Type out every entry again, character for character.

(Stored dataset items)
────────

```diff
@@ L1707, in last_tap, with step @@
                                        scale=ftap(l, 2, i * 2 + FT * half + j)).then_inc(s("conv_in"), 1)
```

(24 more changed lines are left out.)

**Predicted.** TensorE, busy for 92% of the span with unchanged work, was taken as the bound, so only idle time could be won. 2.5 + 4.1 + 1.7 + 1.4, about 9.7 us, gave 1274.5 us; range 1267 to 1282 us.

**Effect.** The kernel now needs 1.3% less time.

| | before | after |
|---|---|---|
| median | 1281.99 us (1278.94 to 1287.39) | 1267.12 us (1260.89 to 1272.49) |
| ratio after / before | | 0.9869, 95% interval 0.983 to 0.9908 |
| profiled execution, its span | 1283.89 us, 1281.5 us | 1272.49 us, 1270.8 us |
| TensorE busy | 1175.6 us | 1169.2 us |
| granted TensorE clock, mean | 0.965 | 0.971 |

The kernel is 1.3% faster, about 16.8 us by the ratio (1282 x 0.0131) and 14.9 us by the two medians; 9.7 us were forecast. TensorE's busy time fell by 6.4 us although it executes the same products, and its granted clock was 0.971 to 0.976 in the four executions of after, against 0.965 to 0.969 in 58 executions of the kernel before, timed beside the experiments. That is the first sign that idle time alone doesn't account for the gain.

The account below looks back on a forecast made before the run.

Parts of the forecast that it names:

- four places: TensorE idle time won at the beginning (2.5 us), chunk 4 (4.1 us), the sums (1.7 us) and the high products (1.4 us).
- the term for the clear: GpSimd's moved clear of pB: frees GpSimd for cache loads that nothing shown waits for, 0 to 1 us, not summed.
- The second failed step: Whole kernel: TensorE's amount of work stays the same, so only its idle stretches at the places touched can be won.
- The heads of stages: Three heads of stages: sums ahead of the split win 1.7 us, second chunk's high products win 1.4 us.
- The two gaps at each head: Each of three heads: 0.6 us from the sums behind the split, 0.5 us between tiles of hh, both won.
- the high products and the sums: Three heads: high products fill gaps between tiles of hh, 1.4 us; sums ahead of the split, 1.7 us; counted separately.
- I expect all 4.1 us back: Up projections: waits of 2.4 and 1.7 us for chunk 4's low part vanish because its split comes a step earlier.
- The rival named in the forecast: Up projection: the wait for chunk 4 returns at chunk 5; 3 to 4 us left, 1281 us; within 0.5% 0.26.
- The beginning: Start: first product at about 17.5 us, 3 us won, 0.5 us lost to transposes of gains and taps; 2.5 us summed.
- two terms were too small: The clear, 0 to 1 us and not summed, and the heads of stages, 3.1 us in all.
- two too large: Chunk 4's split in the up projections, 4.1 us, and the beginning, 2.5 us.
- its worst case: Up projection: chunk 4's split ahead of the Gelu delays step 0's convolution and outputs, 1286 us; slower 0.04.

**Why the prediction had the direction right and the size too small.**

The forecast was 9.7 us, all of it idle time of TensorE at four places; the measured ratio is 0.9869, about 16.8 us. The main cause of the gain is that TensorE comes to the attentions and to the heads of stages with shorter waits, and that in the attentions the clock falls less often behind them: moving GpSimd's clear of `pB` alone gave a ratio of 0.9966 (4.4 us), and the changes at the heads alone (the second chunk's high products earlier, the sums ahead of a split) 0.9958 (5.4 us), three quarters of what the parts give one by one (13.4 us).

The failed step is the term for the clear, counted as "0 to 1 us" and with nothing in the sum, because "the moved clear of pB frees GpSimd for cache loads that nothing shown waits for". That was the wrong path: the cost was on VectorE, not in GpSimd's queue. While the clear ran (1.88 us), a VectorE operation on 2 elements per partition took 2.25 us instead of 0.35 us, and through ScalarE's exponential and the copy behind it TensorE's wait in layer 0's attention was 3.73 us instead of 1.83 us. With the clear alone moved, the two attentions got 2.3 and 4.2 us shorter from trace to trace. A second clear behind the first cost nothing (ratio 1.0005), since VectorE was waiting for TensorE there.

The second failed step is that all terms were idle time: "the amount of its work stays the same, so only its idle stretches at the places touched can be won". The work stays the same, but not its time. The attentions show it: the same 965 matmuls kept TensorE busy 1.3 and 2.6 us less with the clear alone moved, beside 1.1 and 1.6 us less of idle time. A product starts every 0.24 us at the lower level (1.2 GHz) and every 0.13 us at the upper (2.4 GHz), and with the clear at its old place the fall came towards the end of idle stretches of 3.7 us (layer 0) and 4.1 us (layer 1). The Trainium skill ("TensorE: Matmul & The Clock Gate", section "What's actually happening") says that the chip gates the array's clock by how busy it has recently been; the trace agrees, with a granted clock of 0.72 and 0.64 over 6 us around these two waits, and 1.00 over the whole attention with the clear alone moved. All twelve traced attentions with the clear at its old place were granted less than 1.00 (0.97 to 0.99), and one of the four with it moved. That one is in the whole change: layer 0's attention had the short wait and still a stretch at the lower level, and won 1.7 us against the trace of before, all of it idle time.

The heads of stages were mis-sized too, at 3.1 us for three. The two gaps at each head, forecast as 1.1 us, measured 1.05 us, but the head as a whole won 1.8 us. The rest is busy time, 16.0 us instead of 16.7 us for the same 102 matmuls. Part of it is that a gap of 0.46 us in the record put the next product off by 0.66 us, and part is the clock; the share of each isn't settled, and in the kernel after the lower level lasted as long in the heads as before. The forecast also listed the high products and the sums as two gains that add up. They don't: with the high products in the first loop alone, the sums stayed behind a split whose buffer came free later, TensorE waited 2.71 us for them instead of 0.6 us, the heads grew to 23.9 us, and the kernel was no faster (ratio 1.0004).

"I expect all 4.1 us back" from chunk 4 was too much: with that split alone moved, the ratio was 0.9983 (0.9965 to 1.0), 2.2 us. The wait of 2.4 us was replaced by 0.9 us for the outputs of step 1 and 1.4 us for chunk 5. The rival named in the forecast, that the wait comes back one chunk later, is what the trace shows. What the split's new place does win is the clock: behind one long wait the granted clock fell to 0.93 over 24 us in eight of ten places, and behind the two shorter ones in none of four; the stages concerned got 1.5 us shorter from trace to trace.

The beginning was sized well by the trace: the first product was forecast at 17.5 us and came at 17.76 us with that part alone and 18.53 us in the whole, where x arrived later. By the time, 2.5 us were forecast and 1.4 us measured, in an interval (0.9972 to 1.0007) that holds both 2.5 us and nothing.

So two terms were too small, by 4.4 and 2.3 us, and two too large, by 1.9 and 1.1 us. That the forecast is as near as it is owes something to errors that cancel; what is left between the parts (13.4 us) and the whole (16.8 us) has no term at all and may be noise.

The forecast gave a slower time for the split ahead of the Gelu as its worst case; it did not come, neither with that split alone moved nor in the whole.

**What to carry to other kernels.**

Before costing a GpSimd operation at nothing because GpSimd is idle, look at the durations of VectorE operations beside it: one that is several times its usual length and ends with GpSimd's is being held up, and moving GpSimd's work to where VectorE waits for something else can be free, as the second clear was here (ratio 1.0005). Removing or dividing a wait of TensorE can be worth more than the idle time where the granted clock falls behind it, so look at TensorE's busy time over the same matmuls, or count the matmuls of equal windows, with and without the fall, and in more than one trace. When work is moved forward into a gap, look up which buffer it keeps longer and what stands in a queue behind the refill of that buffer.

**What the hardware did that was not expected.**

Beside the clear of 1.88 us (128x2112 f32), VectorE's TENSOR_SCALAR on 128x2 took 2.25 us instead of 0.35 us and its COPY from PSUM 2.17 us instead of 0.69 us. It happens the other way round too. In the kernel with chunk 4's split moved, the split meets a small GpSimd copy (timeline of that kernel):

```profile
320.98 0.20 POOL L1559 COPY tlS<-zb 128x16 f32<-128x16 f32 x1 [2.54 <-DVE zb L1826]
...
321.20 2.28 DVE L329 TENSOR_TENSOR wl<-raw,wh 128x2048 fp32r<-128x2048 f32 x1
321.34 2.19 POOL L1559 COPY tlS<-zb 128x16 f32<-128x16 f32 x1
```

────────

Your response:
```diff
@@ L1707, in last_tap, with step @@
                                        scale=ftap(l, 2, i * 2 + FT * half + j)).then_inc(s("conv_in"), 1)
```

(24 more changed lines are left out.)

**Predicted.** TensorE, busy for 92% of the span with unchanged work, was taken as the bound, so only idle time could be won. 2.5 + 4.1 + 1.7 + 1.4, about 9.7 us, gave 1274.5 us; range 1267 to 1282 us.

**Effect.** The kernel now needs 1.3% less time.

| | before | after |
|---|---|---|
| median | 1281.99 us (1278.94 to 1287.39) | 1267.12 us (1260.89 to 1272.49) |
| ratio after / before | | 0.9869, 95% interval 0.983 to 0.9908 |
| profiled execution, its span | 1283.89 us, 1281.5 us | 1272.49 us, 1270.8 us |
| TensorE busy | 1175.6 us | 1169.2 us |
| granted TensorE clock, mean | 0.965 | 0.971 |

The kernel is 1.3% faster, about 16.8 us by the ratio (1282 x 0.0131) and 14.9 us by the two medians; 9.7 us were forecast. TensorE's busy time fell by 6.4 us although it executes the same products, and its granted clock was 0.971 to 0.976 in the four executions of after, against 0.965 to 0.969 in 58 executions of the kernel before, timed beside the experiments. That is the first sign that idle time alone doesn't account for the gain.

The account below looks back on a forecast made before the run.

Parts of the forecast that it names:

- four places: TensorE idle time won at the beginning (2.5 us), chunk 4 (4.1 us), the sums (1.7 us) and the high products (1.4 us).
- the term for the clear: GpSimd's moved clear of pB: frees GpSimd for cache loads that nothing shown waits for, 0 to 1 us, not summed.
- The second failed step: Whole kernel: TensorE's amount of work stays the same, so only its idle stretches at the places touched can be won.
- The heads of stages: Three heads of stages: sums ahead of the split win 1.7 us, second chunk's high products win 1.4 us.
- The two gaps at each head: Each of three heads: 0.6 us from the sums behind the split, 0.5 us between tiles of hh, both won.
- the high products and the sums: Three heads: high products fill gaps between tiles of hh, 1.4 us; sums ahead of the split, 1.7 us; counted separately.
- I expect all 4.1 us back: Up projections: waits of 2.4 and 1.7 us for chunk 4's low part vanish because its split comes a step earlier.
- The rival named in the forecast: Up projection: the wait for chunk 4 returns at chunk 5; 3 to 4 us left, 1281 us; within 0.5% 0.26.
- The beginning: Start: first product at about 17.5 us, 3 us won, 0.5 us lost to transposes of gains and taps; 2.5 us summed.
- two terms were too small: The clear, 0 to 1 us and not summed, and the heads of stages, 3.1 us in all.
- two too large: Chunk 4's split in the up projections, 4.1 us, and the beginning, 2.5 us.
- its worst case: Up projection: chunk 4's split ahead of the Gelu delays step 0's convolution and outputs, 1286 us; slower 0.04.

**Why the prediction had the direction right and the size too small.**

The forecast was 9.7 us, all of it idle time of TensorE at four places; the measured ratio is 0.9869, about 16.8 us. The main cause of the gain is that TensorE comes to the attentions and to the heads of stages with shorter waits, and that in the attentions the clock falls less often behind them: moving GpSimd's clear of `pB` alone gave a ratio of 0.9966 (4.4 us), and the changes at the heads alone (the second chunk's high products earlier, the sums ahead of a split) 0.9958 (5.4 us), three quarters of what the parts give one by one (13.4 us).

The failed step is the term for the clear, counted as "0 to 1 us" and with nothing in the sum, because "the moved clear of pB frees GpSimd for cache loads that nothing shown waits for". That was the wrong path: the cost was on VectorE, not in GpSimd's queue. While the clear ran (1.88 us), a VectorE operation on 2 elements per partition took 2.25 us instead of 0.35 us, and through ScalarE's exponential and the copy behind it TensorE's wait in layer 0's attention was 3.73 us instead of 1.83 us. With the clear alone moved, the two attentions got 2.3 and 4.2 us shorter from trace to trace. A second clear behind the first cost nothing (ratio 1.0005), since VectorE was waiting for TensorE there.

The second failed step is that all terms were idle time: "the amount of its work stays the same, so only its idle stretches at the places touched can be won". The work stays the same, but not its time. The attentions show it: the same 965 matmuls kept TensorE busy 1.3 and 2.6 us less with the clear alone moved, beside 1.1 and 1.6 us less of idle time. A product starts every 0.24 us at the lower level (1.2 GHz) and every 0.13 us at the upper (2.4 GHz), and with the clear at its old place the fall came towards the end of idle stretches of 3.7 us (layer 0) and 4.1 us (layer 1). The Trainium skill ("TensorE: Matmul & The Clock Gate", section "What's actually happening") says that the chip gates the array's clock by how busy it has recently been; the trace agrees, with a granted clock of 0.72 and 0.64 over 6 us around these two waits, and 1.00 over the whole attention with the clear alone moved. All twelve traced attentions with the clear at its old place were granted less than 1.00 (0.97 to 0.99), and one of the four with it moved. That one is in the whole change: layer 0's attention had the short wait and still a stretch at the lower level, and won 1.7 us against the trace of before, all of it idle time.

The heads of stages were mis-sized too, at 3.1 us for three. The two gaps at each head, forecast as 1.1 us, measured 1.05 us, but the head as a whole won 1.8 us. The rest is busy time, 16.0 us instead of 16.7 us for the same 102 matmuls. Part of it is that a gap of 0.46 us in the record put the next product off by 0.66 us, and part is the clock; the share of each isn't settled, and in the kernel after the lower level lasted as long in the heads as before. The forecast also listed the high products and the sums as two gains that add up. They don't: with the high products in the first loop alone, the sums stayed behind a split whose buffer came free later, TensorE waited 2.71 us for them instead of 0.6 us, the heads grew to 23.9 us, and the kernel was no faster (ratio 1.0004).

"I expect all 4.1 us back" from chunk 4 was too much: with that split alone moved, the ratio was 0.9983 (0.9965 to 1.0), 2.2 us. The wait of 2.4 us was replaced by 0.9 us for the outputs of step 1 and 1.4 us for chunk 5. The rival named in the forecast, that the wait comes back one chunk later, is what the trace shows. What the split's new place does win is the clock: behind one long wait the granted clock fell to 0.93 over 24 us in eight of ten places, and behind the two shorter ones in none of four; the stages concerned got 1.5 us shorter from trace to trace.

The beginning was sized well by the trace: the first product was forecast at 17.5 us and came at 17.76 us with that part alone and 18.53 us in the whole, where x arrived later. By the time, 2.5 us were forecast and 1.4 us measured, in an interval (0.9972 to 1.0007) that holds both 2.5 us and nothing.

So two terms were too small, by 4.4 and 2.3 us, and two too large, by 1.9 and 1.1 us. That the forecast is as near as it is owes something to errors that cancel; what is left between the parts (13.4 us) and the whole (16.8 us) has no term at all and may be noise.

The forecast gave a slower time for the split ahead of the Gelu as its worst case; it did not come, neither with that split alone moved nor in the whole.

**What to carry to other kernels.**

Before costing a GpSimd operation at nothing because GpSimd is idle, look at the durations of VectorE operations beside it: one that is several times its usual length and ends with GpSimd's is being held up, and moving GpSimd's work to where VectorE waits for something else can be free, as the second clear was here (ratio 1.0005). Removing or dividing a wait of TensorE can be worth more than the idle time where the granted clock falls behind it, so look at TensorE's busy time over the same matmuls, or count the matmuls of equal windows, with and without the fall, and in more than one trace. When work is moved forward into a gap, look up which buffer it keeps longer and what stands in a queue behind the refill of that buffer.

**What the hardware did that was not expected.**

Beside the clear of 1.88 us (128x2112 f32), VectorE's TENSOR_SCALAR on 128x2 took 2.25 us instead of 0.35 us and its COPY from PSUM 2.17 us instead of 0.69 us. It happens the other way round too. In the kernel with chunk 4's split moved, the split meets a small GpSimd copy (timeline of that kernel):

```profile
320.98 0.20 POOL L1559 COPY tlS<-zb 128x16 f32<-128x16 f32 x1 [2.54 <-DVE zb L1826]
...
321.20 2.28 DVE L329 TENSOR_TENSOR wl<-raw,wh 128x2048 fp32r<-128x2048 f32 x1
321.34 2.19 POOL L1559 COPY tlS<-zb 128x16 f32<-128x16 f32 x1
```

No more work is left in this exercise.